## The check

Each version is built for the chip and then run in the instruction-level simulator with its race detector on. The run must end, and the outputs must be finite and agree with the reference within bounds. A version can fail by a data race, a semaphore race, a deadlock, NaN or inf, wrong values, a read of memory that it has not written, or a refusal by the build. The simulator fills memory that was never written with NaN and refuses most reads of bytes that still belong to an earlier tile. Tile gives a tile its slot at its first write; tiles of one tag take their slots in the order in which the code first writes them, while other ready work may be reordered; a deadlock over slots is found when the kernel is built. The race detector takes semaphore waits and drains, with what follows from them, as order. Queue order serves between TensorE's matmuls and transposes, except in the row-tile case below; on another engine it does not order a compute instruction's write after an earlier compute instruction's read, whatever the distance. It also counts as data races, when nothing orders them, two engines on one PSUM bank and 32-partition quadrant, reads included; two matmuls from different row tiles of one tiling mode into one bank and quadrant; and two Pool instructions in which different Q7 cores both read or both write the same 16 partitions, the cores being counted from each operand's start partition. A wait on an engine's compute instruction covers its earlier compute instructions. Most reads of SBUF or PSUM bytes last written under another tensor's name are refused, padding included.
* * *
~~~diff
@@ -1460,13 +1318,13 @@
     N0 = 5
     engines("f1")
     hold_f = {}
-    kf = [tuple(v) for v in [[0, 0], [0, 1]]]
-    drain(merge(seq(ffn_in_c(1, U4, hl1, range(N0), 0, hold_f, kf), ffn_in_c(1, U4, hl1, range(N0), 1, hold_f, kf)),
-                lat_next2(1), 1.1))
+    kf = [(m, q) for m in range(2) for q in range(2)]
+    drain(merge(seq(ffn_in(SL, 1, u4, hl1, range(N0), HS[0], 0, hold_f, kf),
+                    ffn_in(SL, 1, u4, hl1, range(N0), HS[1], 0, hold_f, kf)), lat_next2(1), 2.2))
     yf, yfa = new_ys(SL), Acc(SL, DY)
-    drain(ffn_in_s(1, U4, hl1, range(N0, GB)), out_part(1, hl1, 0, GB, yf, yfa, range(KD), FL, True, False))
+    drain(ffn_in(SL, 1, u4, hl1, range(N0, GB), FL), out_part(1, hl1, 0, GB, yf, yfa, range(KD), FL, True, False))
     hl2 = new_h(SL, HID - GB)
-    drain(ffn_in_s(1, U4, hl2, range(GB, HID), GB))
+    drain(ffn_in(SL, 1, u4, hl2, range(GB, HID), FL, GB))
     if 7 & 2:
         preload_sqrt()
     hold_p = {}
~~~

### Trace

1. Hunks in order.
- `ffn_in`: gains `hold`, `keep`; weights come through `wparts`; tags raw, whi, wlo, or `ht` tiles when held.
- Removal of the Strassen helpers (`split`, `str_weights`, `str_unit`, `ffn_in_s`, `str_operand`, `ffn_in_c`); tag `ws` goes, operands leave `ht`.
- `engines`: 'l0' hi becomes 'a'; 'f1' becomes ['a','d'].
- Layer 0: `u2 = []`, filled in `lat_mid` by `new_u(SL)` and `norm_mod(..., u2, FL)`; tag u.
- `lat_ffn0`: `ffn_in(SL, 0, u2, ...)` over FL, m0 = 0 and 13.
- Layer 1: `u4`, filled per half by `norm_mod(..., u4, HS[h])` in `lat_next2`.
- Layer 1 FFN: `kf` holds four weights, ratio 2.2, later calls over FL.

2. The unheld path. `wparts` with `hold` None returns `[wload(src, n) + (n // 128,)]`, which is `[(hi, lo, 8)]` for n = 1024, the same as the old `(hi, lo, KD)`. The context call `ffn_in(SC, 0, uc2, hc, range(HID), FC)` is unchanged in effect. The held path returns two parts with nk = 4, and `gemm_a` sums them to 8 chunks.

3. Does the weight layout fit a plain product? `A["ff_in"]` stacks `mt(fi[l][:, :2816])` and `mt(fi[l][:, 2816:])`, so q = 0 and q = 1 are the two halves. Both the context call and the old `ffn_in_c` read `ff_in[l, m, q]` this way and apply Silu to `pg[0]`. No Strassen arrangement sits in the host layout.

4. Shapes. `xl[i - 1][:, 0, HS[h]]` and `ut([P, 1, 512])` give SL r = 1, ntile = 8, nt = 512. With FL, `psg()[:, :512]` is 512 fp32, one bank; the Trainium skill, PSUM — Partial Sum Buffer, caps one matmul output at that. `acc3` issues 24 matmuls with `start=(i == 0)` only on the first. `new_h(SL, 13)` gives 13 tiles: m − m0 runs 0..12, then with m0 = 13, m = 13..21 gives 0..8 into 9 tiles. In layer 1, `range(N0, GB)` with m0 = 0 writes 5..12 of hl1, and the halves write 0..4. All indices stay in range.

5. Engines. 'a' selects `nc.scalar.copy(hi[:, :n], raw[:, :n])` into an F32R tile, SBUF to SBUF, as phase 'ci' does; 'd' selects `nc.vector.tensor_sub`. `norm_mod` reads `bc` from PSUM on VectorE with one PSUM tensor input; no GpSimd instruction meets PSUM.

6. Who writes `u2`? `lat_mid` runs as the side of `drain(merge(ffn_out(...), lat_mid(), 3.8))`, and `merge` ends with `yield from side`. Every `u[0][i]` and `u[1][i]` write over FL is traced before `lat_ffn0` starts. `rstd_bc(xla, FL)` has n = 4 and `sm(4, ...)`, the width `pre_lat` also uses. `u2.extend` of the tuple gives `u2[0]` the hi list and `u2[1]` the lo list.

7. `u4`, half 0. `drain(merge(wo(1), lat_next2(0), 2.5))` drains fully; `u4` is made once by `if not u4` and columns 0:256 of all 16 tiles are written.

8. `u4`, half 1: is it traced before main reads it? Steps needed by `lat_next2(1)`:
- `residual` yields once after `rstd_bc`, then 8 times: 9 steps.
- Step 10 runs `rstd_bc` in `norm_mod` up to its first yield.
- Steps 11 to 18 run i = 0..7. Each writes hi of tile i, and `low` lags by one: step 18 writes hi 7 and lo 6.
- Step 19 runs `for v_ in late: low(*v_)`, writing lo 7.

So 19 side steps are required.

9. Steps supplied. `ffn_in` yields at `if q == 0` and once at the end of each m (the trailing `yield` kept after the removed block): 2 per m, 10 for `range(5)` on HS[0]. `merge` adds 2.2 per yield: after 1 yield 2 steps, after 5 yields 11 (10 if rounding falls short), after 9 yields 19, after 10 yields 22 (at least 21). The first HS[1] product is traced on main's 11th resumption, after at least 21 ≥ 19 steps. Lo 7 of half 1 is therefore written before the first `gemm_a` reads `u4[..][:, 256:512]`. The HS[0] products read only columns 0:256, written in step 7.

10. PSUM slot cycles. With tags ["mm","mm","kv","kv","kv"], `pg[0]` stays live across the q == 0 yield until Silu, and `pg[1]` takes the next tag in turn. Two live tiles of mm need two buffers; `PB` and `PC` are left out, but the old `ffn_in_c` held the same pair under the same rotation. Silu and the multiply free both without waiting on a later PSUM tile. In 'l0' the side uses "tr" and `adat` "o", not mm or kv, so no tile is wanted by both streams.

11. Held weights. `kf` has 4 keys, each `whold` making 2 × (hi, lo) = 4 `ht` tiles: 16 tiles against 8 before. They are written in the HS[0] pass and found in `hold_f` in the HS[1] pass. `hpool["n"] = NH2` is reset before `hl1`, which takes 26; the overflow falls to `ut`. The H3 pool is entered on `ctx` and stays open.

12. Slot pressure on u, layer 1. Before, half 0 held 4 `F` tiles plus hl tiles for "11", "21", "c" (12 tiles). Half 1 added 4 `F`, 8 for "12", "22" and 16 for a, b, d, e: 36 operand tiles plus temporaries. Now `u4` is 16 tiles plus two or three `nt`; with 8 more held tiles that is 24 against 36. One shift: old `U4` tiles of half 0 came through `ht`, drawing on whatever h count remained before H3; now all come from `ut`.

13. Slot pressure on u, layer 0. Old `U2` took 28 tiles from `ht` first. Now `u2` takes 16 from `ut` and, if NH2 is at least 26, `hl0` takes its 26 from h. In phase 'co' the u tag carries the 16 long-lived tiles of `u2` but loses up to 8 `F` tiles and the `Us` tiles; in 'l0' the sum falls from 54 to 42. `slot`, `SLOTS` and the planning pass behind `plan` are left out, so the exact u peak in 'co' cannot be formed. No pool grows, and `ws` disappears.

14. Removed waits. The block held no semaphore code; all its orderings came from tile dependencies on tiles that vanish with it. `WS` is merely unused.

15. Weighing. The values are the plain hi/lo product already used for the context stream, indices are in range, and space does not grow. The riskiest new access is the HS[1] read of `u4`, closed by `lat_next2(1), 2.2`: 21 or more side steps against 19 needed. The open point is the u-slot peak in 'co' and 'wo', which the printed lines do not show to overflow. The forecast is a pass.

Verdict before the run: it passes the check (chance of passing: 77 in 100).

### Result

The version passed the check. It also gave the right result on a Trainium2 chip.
--
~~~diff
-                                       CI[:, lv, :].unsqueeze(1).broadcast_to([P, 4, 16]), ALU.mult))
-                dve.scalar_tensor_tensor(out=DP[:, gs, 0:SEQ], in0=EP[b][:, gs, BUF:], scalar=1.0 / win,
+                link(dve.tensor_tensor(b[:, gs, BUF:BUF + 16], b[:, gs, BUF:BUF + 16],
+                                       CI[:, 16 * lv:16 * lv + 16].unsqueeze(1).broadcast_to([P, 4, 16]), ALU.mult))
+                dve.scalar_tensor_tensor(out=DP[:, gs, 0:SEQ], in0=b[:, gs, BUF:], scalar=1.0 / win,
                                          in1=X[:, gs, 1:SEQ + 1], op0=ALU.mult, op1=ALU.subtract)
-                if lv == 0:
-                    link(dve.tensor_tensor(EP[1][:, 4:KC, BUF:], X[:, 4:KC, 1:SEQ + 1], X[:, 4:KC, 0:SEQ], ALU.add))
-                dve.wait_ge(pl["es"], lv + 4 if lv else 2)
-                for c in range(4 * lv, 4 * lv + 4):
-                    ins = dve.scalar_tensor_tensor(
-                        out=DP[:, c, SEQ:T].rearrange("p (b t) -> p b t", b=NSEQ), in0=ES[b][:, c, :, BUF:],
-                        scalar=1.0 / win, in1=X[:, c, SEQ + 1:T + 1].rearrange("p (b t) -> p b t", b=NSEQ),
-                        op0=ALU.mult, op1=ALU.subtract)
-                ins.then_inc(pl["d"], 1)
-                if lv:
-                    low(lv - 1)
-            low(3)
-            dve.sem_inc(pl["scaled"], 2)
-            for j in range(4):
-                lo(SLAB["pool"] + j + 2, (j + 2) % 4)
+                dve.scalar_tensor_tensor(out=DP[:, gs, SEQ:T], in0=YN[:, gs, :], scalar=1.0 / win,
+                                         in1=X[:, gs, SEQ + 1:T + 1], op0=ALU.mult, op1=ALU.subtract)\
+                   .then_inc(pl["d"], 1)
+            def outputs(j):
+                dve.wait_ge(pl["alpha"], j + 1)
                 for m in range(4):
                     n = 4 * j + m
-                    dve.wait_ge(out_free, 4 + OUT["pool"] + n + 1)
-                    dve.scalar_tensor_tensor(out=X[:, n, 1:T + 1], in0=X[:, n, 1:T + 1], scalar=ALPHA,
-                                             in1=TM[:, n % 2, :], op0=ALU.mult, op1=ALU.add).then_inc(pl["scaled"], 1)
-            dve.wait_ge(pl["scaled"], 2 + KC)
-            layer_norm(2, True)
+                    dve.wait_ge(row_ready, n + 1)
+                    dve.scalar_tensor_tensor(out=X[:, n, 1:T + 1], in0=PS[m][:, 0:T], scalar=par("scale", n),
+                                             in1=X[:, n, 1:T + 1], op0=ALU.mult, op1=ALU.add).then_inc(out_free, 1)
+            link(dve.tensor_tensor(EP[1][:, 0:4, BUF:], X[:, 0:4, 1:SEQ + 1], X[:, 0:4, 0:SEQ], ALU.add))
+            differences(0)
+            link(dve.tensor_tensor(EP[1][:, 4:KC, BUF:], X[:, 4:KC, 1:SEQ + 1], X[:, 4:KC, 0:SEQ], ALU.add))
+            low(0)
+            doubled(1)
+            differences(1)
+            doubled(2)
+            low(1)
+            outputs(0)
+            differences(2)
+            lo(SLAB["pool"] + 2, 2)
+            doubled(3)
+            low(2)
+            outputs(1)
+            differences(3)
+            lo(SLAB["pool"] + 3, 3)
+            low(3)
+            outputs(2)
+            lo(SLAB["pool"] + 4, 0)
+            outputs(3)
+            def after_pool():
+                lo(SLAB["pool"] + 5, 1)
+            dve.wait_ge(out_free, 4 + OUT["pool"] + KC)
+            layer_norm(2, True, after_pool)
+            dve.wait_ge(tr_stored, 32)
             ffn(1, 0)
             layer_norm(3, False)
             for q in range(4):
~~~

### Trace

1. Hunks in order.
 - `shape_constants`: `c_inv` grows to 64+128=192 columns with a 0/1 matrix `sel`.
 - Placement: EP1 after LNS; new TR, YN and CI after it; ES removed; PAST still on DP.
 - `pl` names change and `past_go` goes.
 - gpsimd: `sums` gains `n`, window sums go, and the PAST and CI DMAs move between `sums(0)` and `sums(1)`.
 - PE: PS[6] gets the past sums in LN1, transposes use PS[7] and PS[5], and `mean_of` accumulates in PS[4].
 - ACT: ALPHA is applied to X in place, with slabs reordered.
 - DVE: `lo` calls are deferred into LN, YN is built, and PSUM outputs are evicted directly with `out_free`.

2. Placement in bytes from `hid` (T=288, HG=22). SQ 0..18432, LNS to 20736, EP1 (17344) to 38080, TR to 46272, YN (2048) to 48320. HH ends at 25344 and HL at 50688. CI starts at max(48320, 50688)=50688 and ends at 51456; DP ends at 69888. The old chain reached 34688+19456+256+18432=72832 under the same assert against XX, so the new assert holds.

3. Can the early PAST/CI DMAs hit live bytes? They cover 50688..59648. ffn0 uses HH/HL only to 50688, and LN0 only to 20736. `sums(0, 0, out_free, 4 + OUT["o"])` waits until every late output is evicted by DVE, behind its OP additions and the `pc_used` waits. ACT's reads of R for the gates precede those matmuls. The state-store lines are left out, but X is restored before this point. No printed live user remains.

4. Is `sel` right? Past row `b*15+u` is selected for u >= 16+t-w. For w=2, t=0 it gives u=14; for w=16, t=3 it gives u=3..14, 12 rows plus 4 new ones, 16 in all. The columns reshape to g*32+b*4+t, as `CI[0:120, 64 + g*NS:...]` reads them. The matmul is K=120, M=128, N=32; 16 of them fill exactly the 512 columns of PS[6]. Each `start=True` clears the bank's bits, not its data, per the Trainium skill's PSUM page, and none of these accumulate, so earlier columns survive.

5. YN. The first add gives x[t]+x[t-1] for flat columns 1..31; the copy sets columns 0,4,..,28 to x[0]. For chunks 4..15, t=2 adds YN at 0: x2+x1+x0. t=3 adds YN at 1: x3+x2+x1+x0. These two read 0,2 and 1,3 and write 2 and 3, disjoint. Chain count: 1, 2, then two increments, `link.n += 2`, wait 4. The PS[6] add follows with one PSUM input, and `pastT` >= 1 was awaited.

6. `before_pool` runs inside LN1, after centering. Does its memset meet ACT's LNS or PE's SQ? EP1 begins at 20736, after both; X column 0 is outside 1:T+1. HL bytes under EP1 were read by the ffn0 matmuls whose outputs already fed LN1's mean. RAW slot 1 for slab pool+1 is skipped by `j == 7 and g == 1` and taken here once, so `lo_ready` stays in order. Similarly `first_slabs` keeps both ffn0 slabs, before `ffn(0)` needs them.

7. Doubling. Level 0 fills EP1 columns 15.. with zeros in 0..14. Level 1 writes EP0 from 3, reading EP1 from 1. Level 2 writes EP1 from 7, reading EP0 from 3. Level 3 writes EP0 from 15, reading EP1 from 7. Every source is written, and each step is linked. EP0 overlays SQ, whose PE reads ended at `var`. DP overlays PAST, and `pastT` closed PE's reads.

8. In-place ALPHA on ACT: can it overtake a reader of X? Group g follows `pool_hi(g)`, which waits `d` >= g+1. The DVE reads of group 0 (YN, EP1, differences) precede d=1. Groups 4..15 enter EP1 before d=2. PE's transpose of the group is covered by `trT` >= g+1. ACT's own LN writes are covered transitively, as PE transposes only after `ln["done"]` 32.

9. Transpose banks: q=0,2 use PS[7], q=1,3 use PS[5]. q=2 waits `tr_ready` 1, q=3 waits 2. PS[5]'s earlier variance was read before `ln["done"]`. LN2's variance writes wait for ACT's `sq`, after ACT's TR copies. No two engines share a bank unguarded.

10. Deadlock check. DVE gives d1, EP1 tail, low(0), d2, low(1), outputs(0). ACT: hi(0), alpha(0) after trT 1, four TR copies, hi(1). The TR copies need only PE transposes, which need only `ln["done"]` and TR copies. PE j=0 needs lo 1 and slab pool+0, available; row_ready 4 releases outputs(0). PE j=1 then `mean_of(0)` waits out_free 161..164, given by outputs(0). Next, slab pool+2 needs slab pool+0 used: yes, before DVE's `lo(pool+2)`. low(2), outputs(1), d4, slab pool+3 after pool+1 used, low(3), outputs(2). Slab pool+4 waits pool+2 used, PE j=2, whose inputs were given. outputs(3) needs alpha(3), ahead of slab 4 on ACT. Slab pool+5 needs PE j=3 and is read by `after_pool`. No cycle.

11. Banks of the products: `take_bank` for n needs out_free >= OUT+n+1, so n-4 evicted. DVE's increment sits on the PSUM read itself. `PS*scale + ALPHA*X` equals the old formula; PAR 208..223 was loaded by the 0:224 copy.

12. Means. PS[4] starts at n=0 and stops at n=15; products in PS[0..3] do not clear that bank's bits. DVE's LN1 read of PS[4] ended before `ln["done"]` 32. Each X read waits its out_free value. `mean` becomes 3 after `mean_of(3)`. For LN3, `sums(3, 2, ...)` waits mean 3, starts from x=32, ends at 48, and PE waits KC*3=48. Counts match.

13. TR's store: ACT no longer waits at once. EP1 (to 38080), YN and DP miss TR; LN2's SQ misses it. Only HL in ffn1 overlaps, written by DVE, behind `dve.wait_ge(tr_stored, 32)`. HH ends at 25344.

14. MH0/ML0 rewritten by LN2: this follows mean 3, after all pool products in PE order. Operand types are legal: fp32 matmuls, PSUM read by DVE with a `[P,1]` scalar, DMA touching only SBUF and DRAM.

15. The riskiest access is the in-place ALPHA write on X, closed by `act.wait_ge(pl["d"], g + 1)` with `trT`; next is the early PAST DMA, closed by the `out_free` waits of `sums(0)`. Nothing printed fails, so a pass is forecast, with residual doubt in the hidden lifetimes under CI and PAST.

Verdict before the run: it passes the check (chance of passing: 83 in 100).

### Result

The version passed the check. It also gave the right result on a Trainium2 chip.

* **Your instructions**:
Scanning the data above, count the lines in which the string "goes" occurs and state only the count.

* **Answer space**:
2